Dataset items
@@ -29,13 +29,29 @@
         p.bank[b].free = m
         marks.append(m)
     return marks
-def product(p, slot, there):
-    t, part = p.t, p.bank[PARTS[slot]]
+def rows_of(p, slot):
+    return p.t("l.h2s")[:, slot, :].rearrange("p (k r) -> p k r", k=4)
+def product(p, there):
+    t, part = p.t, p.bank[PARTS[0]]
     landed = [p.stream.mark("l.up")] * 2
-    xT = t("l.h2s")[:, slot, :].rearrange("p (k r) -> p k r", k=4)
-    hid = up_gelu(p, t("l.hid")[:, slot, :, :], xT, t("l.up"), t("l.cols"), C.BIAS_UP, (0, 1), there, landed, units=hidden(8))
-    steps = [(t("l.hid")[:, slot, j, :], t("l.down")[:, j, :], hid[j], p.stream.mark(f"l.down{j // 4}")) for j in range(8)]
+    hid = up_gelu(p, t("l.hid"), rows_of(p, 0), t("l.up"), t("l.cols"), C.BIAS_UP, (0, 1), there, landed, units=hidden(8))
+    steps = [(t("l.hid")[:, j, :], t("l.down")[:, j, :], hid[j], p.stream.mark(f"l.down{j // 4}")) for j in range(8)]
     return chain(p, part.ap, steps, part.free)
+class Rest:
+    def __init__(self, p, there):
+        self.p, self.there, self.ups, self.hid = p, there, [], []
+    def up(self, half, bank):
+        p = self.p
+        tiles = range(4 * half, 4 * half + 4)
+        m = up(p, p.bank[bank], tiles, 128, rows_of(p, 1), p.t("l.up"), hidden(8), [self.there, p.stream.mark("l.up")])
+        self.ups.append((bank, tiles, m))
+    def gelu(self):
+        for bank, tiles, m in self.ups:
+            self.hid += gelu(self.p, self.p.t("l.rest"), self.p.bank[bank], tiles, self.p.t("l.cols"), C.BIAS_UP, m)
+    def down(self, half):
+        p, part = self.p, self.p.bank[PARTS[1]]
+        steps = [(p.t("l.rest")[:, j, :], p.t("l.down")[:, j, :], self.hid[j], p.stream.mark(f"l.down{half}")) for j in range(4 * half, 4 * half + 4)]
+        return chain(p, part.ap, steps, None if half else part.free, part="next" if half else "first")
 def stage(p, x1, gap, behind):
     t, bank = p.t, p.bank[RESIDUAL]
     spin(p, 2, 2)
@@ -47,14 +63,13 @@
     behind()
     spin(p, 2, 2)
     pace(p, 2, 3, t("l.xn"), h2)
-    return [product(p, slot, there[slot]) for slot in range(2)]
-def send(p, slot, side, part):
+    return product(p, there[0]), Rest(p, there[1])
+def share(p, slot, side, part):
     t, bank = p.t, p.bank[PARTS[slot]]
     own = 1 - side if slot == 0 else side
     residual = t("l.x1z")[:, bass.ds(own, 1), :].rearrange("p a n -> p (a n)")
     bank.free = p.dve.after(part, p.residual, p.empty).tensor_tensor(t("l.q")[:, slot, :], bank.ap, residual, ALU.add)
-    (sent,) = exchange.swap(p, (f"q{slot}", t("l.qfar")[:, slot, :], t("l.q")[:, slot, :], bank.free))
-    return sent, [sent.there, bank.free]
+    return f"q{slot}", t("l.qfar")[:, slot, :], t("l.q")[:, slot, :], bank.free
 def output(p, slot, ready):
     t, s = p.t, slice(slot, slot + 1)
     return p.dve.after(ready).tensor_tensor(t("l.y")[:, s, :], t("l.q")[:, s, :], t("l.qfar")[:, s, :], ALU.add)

What is required: Write out each line of the data that holds the string "landed".

Written solution:
     landed = [p.stream.mark("l.up")] * 2
-    hid = up_gelu(p, t("l.hid")[:, slot, :, :], xT, t("l.up"), t("l.cols"), C.BIAS_UP, (0, 1), there, landed, units=hidden(8))
+    hid = up_gelu(p, t("l.hid"), rows_of(p, 0), t("l.up"), t("l.cols"), C.BIAS_UP, (0, 1), there, landed, units=hidden(8))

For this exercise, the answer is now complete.